--- DATASET ENTRIES Enclosed Below ---
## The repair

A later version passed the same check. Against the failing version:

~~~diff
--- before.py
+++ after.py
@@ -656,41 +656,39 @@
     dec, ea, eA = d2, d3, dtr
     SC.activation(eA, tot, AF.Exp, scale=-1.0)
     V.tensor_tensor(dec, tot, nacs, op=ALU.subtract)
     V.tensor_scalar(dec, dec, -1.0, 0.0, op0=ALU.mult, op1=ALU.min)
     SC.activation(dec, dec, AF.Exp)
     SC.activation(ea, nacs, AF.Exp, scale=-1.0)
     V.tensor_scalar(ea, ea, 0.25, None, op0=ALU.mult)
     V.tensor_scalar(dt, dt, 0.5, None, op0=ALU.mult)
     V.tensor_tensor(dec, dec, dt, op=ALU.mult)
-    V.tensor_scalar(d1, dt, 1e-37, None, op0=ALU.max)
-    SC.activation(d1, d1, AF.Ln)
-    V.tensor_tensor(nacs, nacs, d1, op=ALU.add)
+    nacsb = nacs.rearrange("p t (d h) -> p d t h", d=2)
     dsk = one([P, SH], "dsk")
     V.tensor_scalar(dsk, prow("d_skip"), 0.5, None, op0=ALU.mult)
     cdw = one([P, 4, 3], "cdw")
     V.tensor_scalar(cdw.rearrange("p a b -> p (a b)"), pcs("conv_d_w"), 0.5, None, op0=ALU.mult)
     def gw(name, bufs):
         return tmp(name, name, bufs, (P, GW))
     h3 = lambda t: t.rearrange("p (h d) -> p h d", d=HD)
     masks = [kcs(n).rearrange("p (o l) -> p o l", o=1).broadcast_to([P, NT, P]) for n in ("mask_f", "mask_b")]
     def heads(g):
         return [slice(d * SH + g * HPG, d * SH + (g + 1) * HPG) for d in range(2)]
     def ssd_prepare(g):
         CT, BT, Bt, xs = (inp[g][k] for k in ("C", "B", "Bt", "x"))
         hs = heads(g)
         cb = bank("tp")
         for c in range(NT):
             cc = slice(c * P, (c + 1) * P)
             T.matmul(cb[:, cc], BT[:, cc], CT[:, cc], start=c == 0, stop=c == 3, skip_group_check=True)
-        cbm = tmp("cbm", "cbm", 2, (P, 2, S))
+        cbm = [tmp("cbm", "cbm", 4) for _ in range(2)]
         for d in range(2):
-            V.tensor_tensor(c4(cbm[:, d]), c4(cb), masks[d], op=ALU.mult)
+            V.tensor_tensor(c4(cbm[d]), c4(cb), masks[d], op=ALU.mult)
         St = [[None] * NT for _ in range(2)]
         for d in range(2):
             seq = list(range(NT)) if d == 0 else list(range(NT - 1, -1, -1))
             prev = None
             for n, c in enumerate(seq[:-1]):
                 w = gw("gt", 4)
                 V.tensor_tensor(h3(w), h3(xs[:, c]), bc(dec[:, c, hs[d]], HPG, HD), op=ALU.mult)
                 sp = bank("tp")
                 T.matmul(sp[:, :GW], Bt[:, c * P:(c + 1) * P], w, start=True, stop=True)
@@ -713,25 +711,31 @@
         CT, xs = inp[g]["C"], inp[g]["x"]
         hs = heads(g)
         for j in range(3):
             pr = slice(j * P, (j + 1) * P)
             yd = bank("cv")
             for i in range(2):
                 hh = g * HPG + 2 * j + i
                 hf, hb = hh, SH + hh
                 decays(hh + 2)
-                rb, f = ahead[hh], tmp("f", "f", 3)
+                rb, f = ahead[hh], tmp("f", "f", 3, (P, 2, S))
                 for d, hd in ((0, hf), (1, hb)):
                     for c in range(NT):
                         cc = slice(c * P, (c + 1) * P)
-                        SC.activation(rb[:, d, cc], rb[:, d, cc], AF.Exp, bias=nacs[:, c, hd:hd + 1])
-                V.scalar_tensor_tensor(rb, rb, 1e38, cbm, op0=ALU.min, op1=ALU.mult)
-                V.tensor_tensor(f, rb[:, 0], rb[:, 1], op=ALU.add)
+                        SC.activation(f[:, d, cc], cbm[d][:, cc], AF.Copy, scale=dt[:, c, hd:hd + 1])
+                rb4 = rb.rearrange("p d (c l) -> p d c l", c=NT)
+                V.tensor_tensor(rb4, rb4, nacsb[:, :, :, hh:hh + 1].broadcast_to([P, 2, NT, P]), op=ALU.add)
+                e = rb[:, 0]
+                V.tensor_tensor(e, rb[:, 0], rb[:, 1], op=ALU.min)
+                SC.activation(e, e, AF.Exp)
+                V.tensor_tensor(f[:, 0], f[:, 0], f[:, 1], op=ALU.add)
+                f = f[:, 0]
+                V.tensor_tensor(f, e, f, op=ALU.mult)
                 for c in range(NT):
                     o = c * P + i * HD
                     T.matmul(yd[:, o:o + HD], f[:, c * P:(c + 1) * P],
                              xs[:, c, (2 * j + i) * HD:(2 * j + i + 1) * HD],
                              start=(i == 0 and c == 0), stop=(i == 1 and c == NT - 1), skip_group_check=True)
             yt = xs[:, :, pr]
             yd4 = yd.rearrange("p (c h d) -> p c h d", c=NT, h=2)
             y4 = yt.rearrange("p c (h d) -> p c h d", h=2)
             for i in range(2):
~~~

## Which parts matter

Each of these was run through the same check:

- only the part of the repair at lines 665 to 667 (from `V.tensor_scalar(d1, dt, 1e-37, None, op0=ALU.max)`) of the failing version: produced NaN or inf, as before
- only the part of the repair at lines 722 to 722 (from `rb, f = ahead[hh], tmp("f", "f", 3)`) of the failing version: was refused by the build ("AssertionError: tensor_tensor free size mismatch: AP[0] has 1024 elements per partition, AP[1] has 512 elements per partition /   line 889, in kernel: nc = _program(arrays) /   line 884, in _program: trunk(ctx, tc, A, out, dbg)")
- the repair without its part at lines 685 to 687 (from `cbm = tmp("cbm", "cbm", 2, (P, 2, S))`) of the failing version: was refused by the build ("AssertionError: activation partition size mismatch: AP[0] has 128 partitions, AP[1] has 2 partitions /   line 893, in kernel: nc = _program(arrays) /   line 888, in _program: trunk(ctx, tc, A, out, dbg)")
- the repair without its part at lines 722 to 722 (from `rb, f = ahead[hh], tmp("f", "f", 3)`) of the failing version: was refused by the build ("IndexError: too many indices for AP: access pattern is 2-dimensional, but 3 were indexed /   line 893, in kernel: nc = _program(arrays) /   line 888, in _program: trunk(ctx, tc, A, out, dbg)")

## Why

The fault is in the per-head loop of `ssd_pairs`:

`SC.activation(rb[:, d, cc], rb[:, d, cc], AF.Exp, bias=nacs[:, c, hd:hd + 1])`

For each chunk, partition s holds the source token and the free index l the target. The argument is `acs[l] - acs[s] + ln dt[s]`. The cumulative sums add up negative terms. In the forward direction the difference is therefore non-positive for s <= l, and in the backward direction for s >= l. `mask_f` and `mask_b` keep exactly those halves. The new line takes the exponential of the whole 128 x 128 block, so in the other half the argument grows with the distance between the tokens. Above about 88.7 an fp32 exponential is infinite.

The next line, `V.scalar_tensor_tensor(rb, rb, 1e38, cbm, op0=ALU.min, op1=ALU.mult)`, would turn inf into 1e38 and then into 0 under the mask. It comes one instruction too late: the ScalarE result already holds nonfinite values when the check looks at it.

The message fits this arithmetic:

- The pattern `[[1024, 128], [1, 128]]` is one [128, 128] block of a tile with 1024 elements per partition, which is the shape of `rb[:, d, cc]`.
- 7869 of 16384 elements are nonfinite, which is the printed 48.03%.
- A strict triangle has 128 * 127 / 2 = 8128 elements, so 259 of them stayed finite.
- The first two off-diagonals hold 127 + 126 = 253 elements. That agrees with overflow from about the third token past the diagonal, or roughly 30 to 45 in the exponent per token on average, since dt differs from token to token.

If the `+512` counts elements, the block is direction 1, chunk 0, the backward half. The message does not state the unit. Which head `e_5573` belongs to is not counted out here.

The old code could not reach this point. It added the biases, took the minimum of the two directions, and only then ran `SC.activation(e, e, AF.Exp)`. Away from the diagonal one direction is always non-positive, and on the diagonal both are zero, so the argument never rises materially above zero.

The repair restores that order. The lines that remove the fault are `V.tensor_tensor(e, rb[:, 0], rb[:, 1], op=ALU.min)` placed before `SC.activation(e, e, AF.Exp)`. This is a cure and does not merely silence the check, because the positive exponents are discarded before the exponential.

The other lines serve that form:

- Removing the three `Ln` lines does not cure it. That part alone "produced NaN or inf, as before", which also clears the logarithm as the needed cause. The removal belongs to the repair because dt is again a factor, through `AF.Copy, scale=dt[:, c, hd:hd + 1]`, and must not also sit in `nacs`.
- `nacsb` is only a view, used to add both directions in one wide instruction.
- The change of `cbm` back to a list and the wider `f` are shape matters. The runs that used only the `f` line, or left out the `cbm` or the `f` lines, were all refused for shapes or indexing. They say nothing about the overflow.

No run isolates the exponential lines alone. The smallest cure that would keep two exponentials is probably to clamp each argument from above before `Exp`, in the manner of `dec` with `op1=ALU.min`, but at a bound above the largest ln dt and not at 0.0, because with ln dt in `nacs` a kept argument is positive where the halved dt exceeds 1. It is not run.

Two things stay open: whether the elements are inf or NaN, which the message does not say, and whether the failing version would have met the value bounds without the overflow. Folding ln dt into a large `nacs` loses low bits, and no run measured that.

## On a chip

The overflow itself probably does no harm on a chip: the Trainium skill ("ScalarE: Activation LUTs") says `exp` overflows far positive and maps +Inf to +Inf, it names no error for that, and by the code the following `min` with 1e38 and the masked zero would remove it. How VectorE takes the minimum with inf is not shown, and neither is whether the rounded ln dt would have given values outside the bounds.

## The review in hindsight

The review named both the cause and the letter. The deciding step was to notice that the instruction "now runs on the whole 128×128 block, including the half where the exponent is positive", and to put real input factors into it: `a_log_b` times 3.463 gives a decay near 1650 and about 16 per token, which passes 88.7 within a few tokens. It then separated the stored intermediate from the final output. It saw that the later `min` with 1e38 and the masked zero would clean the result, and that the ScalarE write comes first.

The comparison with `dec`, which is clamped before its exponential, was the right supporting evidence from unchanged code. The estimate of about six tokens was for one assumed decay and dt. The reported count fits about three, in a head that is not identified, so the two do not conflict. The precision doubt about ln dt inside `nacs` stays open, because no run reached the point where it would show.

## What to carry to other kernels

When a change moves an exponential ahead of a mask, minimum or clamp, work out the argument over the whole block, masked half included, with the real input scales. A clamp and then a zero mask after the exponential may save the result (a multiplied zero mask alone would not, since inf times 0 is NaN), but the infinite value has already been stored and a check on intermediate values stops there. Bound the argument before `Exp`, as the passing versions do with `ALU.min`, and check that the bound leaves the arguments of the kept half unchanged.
--- End of Enclosed DATASET ENTRIES ---
Once the line with "V.tensor_scalar(ea, ea, 0.25, None, op0=ALU.mult)" is found in the records above, print exactly that line and every line after it through the line with "T.matmul(cb[:, cc], BT[:, cc], CT[:, cc], start=c".

→ EXPECTED OUTPUT:
     V.tensor_scalar(ea, ea, 0.25, None, op0=ALU.mult)
     V.tensor_scalar(dt, dt, 0.5, None, op0=ALU.mult)
     V.tensor_tensor(dec, dec, dt, op=ALU.mult)
-    V.tensor_scalar(d1, dt, 1e-37, None, op0=ALU.max)
-    SC.activation(d1, d1, AF.Ln)
-    V.tensor_tensor(nacs, nacs, d1, op=ALU.add)
+    nacsb = nacs.rearrange("p t (d h) -> p d t h", d=2)
     dsk = one([P, SH], "dsk")
     V.tensor_scalar(dsk, prow("d_skip"), 0.5, None, op0=ALU.mult)
     cdw = one([P, 4, 3], "cdw")
     V.tensor_scalar(cdw.rearrange("p a b -> p (a b)"), pcs("conv_d_w"), 0.5, None, op0=ALU.mult)
     def gw(name, bufs):
         return tmp(name, name, bufs, (P, GW))
     h3 = lambda t: t.rearrange("p (h d) -> p h d", d=HD)
     masks = [kcs(n).rearrange("p (o l) -> p o l", o=1).broadcast_to([P, NT, P]) for n in ("mask_f", "mask_b")]
     def heads(g):
         return [slice(d * SH + g * HPG, d * SH + (g + 1) * HPG) for d in range(2)]
     def ssd_prepare(g):
         CT, BT, Bt, xs = (inp[g][k] for k in ("C", "B", "Bt", "x"))
         hs = heads(g)
         cb = bank("tp")
         for c in range(NT):
             cc = slice(c * P, (c + 1) * P)
             T.matmul(cb[:, cc], BT[:, cc], CT[:, cc], start=c == 0, stop=c == 3, skip_group_check=True)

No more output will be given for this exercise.